Exercise:
Below are some records; reproduce them exactly.

Source data:
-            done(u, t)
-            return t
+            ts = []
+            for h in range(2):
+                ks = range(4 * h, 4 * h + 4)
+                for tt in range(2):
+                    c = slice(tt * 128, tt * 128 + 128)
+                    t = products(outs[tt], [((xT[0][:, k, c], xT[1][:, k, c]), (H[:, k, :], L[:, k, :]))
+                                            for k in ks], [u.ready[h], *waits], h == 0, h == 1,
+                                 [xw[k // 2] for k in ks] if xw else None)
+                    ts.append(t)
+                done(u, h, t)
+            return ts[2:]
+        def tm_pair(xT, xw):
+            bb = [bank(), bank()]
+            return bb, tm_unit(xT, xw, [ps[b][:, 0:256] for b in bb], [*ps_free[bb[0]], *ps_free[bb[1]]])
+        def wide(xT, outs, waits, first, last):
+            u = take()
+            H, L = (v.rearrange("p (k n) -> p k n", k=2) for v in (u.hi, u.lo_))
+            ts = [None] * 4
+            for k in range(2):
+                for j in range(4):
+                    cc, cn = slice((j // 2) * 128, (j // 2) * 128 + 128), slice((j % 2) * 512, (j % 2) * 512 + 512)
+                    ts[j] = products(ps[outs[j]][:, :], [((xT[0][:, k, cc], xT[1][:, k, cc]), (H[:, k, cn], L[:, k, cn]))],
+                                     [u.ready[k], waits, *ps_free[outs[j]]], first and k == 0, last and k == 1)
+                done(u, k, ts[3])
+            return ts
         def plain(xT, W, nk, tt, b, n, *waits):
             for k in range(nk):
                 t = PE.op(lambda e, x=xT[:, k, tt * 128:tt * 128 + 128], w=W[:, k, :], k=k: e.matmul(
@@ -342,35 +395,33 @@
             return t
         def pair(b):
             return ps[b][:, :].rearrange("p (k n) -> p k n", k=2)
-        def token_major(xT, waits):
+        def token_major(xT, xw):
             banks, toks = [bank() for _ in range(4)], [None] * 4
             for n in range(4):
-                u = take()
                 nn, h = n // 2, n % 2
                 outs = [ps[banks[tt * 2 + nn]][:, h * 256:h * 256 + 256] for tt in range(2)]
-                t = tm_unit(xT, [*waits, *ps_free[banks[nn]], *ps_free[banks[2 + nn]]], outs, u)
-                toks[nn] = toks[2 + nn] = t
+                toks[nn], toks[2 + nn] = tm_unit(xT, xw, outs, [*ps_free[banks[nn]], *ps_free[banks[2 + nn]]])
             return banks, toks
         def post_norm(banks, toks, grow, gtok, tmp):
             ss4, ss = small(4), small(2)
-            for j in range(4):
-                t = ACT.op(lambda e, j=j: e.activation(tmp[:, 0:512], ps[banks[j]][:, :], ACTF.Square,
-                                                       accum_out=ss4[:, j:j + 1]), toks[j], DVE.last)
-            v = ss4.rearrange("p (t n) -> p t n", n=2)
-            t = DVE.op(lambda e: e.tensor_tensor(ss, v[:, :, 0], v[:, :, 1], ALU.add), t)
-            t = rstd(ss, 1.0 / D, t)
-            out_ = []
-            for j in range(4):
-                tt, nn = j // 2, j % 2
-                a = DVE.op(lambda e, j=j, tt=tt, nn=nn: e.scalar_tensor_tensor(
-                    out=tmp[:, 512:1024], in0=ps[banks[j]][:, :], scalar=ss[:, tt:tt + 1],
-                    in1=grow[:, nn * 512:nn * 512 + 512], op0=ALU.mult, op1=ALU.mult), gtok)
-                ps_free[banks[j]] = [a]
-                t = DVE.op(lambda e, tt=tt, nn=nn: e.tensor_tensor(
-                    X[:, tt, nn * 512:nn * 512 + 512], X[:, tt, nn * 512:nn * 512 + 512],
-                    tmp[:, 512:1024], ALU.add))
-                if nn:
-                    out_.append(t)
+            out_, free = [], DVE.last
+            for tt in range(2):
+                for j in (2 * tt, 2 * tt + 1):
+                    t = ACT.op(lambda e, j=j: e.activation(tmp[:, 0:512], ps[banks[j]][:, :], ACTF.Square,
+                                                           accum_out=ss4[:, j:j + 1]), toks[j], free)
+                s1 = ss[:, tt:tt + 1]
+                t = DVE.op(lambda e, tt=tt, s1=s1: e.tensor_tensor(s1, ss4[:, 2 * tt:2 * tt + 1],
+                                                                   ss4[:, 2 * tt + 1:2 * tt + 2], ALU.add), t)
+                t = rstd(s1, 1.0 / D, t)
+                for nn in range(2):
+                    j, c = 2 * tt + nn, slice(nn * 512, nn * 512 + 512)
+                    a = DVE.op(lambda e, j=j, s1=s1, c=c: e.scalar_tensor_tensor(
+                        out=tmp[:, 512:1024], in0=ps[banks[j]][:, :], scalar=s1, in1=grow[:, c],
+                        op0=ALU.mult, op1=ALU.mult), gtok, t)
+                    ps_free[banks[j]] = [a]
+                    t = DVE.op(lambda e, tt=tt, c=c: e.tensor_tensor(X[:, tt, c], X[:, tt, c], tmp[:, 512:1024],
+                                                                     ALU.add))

Response area:
-            done(u, t)
-            return t
+            ts = []
+            for h in range(2):
+                ks = range(4 * h, 4 * h + 4)
+                for tt in range(2):
+                    c = slice(tt * 128, tt * 128 + 128)
+                    t = products(outs[tt], [((xT[0][:, k, c], xT[1][:, k, c]), (H[:, k, :], L[:, k, :]))
+                                            for k in ks], [u.ready[h], *waits], h == 0, h == 1,
+                                 [xw[k // 2] for k in ks] if xw else None)
+                    ts.append(t)
+                done(u, h, t)
+            return ts[2:]
+        def tm_pair(xT, xw):
+            bb = [bank(), bank()]
+            return bb, tm_unit(xT, xw, [ps[b][:, 0:256] for b in bb], [*ps_free[bb[0]], *ps_free[bb[1]]])
+        def wide(xT, outs, waits, first, last):
+            u = take()
+            H, L = (v.rearrange("p (k n) -> p k n", k=2) for v in (u.hi, u.lo_))
+            ts = [None] * 4
+            for k in range(2):
+                for j in range(4):
+                    cc, cn = slice((j // 2) * 128, (j // 2) * 128 + 128), slice((j % 2) * 512, (j % 2) * 512 + 512)
+                    ts[j] = products(ps[outs[j]][:, :], [((xT[0][:, k, cc], xT[1][:, k, cc]), (H[:, k, cn], L[:, k, cn]))],
+                                     [u.ready[k], waits, *ps_free[outs[j]]], first and k == 0, last and k == 1)
+                done(u, k, ts[3])
+            return ts
         def plain(xT, W, nk, tt, b, n, *waits):
             for k in range(nk):
                 t = PE.op(lambda e, x=xT[:, k, tt * 128:tt * 128 + 128], w=W[:, k, :], k=k: e.matmul(
@@ -342,35 +395,33 @@
             return t
         def pair(b):
             return ps[b][:, :].rearrange("p (k n) -> p k n", k=2)
-        def token_major(xT, waits):
+        def token_major(xT, xw):
             banks, toks = [bank() for _ in range(4)], [None] * 4
             for n in range(4):
-                u = take()
                 nn, h = n // 2, n % 2
                 outs = [ps[banks[tt * 2 + nn]][:, h * 256:h * 256 + 256] for tt in range(2)]
-                t = tm_unit(xT, [*waits, *ps_free[banks[nn]], *ps_free[banks[2 + nn]]], outs, u)
-                toks[nn] = toks[2 + nn] = t
+                toks[nn], toks[2 + nn] = tm_unit(xT, xw, outs, [*ps_free[banks[nn]], *ps_free[banks[2 + nn]]])
             return banks, toks
         def post_norm(banks, toks, grow, gtok, tmp):
             ss4, ss = small(4), small(2)
-            for j in range(4):
-                t = ACT.op(lambda e, j=j: e.activation(tmp[:, 0:512], ps[banks[j]][:, :], ACTF.Square,
-                                                       accum_out=ss4[:, j:j + 1]), toks[j], DVE.last)
-            v = ss4.rearrange("p (t n) -> p t n", n=2)
-            t = DVE.op(lambda e: e.tensor_tensor(ss, v[:, :, 0], v[:, :, 1], ALU.add), t)
-            t = rstd(ss, 1.0 / D, t)
-            out_ = []
-            for j in range(4):
-                tt, nn = j // 2, j % 2
-                a = DVE.op(lambda e, j=j, tt=tt, nn=nn: e.scalar_tensor_tensor(
-                    out=tmp[:, 512:1024], in0=ps[banks[j]][:, :], scalar=ss[:, tt:tt + 1],
-                    in1=grow[:, nn * 512:nn * 512 + 512], op0=ALU.mult, op1=ALU.mult), gtok)
-                ps_free[banks[j]] = [a]
-                t = DVE.op(lambda e, tt=tt, nn=nn: e.tensor_tensor(
-                    X[:, tt, nn * 512:nn * 512 + 512], X[:, tt, nn * 512:nn * 512 + 512],
-                    tmp[:, 512:1024], ALU.add))
-                if nn:
-                    out_.append(t)
+            out_, free = [], DVE.last
+            for tt in range(2):
+                for j in (2 * tt, 2 * tt + 1):
+                    t = ACT.op(lambda e, j=j: e.activation(tmp[:, 0:512], ps[banks[j]][:, :], ACTF.Square,
+                                                           accum_out=ss4[:, j:j + 1]), toks[j], free)
+                s1 = ss[:, tt:tt + 1]
+                t = DVE.op(lambda e, tt=tt, s1=s1: e.tensor_tensor(s1, ss4[:, 2 * tt:2 * tt + 1],
+                                                                   ss4[:, 2 * tt + 1:2 * tt + 2], ALU.add), t)
+                t = rstd(s1, 1.0 / D, t)
+                for nn in range(2):
+                    j, c = 2 * tt + nn, slice(nn * 512, nn * 512 + 512)
+                    a = DVE.op(lambda e, j=j, s1=s1, c=c: e.scalar_tensor_tensor(
+                        out=tmp[:, 512:1024], in0=ps[banks[j]][:, :], scalar=s1, in1=grow[:, c],
+                        op0=ALU.mult, op1=ALU.mult), gtok, t)
+                    ps_free[banks[j]] = [a]
+                    t = DVE.op(lambda e, tt=tt, c=c: e.tensor_tensor(X[:, tt, c], X[:, tt, c], tmp[:, 512:1024],
+                                                                     ALU.add))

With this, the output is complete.